------ DATASET ENTRIES ------

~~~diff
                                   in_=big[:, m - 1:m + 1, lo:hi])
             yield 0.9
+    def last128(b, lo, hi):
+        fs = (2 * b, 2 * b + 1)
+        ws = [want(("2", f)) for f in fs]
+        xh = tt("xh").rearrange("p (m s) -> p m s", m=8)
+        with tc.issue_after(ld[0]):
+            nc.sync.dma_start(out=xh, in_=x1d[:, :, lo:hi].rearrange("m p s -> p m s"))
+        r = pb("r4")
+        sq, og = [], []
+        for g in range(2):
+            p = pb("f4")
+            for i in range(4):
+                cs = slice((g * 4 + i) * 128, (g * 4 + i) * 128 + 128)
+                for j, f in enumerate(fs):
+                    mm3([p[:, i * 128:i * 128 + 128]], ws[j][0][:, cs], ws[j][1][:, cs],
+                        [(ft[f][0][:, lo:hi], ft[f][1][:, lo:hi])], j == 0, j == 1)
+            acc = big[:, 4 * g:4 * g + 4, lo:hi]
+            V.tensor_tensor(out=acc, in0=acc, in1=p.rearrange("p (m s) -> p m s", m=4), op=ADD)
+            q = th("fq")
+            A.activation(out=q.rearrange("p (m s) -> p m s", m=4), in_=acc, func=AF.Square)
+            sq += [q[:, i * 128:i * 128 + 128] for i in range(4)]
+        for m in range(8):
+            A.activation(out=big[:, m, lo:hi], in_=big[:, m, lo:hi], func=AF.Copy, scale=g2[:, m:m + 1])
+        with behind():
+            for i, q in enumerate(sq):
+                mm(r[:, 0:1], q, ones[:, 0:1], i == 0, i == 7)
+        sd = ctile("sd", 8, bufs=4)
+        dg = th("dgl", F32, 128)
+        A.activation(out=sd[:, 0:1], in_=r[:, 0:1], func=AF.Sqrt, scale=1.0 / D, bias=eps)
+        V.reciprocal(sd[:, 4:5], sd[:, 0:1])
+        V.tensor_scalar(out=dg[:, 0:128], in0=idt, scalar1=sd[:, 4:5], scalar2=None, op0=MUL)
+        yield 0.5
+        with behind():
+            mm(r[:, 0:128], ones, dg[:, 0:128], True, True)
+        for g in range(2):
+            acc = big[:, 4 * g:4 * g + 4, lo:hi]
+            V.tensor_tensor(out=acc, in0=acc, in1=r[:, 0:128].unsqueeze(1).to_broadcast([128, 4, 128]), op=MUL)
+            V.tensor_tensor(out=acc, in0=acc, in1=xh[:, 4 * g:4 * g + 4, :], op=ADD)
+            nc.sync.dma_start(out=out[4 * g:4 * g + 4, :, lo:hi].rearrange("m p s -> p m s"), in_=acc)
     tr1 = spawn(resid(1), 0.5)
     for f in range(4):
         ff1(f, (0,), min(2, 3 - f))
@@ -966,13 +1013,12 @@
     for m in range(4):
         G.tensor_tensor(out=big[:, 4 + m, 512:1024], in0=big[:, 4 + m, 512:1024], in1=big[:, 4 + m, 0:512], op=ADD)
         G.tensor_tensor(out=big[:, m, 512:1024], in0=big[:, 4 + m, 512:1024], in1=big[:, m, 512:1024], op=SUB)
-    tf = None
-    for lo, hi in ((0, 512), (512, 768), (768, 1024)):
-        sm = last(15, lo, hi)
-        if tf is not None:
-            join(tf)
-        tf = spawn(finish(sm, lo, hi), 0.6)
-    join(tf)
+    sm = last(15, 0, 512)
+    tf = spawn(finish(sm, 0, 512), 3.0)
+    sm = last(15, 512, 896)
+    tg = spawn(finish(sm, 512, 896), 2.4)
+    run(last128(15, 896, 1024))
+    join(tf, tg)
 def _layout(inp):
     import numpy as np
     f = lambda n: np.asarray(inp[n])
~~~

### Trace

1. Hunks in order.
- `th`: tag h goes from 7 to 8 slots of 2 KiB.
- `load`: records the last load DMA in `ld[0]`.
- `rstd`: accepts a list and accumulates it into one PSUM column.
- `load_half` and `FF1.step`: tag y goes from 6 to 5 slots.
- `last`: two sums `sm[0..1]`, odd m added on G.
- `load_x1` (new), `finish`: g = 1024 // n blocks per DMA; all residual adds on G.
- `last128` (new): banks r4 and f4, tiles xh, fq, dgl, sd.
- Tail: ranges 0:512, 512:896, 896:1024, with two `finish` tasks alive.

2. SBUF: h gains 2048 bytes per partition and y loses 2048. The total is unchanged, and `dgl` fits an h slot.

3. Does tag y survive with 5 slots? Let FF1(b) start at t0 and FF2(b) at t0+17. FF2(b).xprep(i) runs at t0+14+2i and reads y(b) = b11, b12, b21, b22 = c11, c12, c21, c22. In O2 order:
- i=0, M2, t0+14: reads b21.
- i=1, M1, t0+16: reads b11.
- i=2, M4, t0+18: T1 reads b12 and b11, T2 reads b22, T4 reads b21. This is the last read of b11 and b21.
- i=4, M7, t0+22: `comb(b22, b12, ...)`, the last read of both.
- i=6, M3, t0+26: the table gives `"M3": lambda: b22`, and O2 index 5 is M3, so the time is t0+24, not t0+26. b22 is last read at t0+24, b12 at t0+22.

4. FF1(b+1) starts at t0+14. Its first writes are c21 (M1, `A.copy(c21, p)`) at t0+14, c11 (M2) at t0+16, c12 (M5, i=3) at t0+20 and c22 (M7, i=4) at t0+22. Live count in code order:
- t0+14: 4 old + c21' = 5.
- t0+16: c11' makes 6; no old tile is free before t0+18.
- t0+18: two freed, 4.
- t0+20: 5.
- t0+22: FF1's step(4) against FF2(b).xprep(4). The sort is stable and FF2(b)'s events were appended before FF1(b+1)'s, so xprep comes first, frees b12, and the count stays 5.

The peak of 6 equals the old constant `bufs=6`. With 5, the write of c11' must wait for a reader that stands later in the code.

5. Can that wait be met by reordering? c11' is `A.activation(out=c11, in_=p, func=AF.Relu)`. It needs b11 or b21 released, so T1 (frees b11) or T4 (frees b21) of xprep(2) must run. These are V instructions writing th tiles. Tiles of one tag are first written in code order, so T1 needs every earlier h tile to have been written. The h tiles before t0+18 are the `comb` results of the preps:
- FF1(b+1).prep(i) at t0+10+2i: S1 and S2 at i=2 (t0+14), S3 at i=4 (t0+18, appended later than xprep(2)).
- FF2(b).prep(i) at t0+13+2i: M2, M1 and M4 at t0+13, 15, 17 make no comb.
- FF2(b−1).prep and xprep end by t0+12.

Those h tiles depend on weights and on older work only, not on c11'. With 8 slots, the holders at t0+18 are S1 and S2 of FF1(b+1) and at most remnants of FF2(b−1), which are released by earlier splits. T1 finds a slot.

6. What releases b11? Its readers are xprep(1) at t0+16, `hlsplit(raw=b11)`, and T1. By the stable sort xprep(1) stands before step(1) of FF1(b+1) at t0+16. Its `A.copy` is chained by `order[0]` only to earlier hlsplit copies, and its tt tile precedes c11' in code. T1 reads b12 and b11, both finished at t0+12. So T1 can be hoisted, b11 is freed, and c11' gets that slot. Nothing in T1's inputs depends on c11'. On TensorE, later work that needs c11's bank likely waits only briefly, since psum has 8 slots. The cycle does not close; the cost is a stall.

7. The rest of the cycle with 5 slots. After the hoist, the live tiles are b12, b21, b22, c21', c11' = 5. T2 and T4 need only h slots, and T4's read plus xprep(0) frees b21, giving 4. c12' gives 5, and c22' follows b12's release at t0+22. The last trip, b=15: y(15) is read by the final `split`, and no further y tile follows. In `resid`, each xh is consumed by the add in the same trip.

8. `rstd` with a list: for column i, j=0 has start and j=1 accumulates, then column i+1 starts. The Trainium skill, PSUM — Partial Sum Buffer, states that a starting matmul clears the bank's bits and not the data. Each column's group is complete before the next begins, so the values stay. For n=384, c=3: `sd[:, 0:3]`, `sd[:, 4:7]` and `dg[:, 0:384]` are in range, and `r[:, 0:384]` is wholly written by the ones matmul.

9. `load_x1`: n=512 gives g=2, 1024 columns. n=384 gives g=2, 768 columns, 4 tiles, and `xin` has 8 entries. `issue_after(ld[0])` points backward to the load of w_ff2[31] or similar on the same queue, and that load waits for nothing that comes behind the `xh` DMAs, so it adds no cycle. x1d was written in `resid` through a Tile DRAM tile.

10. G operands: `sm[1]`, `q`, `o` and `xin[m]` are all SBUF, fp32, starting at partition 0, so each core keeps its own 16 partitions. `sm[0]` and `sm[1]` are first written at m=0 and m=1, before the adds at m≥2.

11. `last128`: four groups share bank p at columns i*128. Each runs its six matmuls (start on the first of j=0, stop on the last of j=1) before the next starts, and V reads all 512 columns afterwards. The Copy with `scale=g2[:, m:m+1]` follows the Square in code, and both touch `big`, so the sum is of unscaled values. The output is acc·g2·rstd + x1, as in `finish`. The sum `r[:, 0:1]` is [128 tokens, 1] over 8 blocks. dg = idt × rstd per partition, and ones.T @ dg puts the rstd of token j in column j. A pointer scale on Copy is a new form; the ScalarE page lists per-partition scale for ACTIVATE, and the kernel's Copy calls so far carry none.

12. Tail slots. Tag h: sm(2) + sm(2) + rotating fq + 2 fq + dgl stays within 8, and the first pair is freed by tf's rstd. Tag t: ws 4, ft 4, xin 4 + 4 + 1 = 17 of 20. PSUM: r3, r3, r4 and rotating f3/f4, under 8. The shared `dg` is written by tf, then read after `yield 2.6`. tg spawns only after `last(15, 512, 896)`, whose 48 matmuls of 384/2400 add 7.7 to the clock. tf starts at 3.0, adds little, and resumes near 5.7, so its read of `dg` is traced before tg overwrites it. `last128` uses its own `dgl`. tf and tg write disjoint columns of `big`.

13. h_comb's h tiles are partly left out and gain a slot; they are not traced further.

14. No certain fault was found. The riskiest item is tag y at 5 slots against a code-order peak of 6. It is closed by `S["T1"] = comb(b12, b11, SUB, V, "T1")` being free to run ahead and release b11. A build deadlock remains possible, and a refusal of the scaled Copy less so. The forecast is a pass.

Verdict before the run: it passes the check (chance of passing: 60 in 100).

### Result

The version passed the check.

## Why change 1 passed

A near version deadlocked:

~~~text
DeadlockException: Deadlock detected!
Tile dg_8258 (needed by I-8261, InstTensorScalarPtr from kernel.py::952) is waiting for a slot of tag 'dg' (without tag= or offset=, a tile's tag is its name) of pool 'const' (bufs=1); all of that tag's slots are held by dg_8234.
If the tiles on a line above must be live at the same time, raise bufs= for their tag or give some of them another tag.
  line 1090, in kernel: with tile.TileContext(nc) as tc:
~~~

------

ACTIVITY = Among the lines above, please find those with "appended" and copy them.

ANSWER SPACE =
- t0+22: FF1's step(4) against FF2(b).xprep(4). The sort is stable and FF2(b)'s events were appended before FF1(b+1)'s, so xprep comes first, frees b12, and the count stays 5.
- FF1(b+1).prep(i) at t0+10+2i: S1 and S2 at i=2 (t0+14), S3 at i=4 (t0+18, appended later than xprep(2)).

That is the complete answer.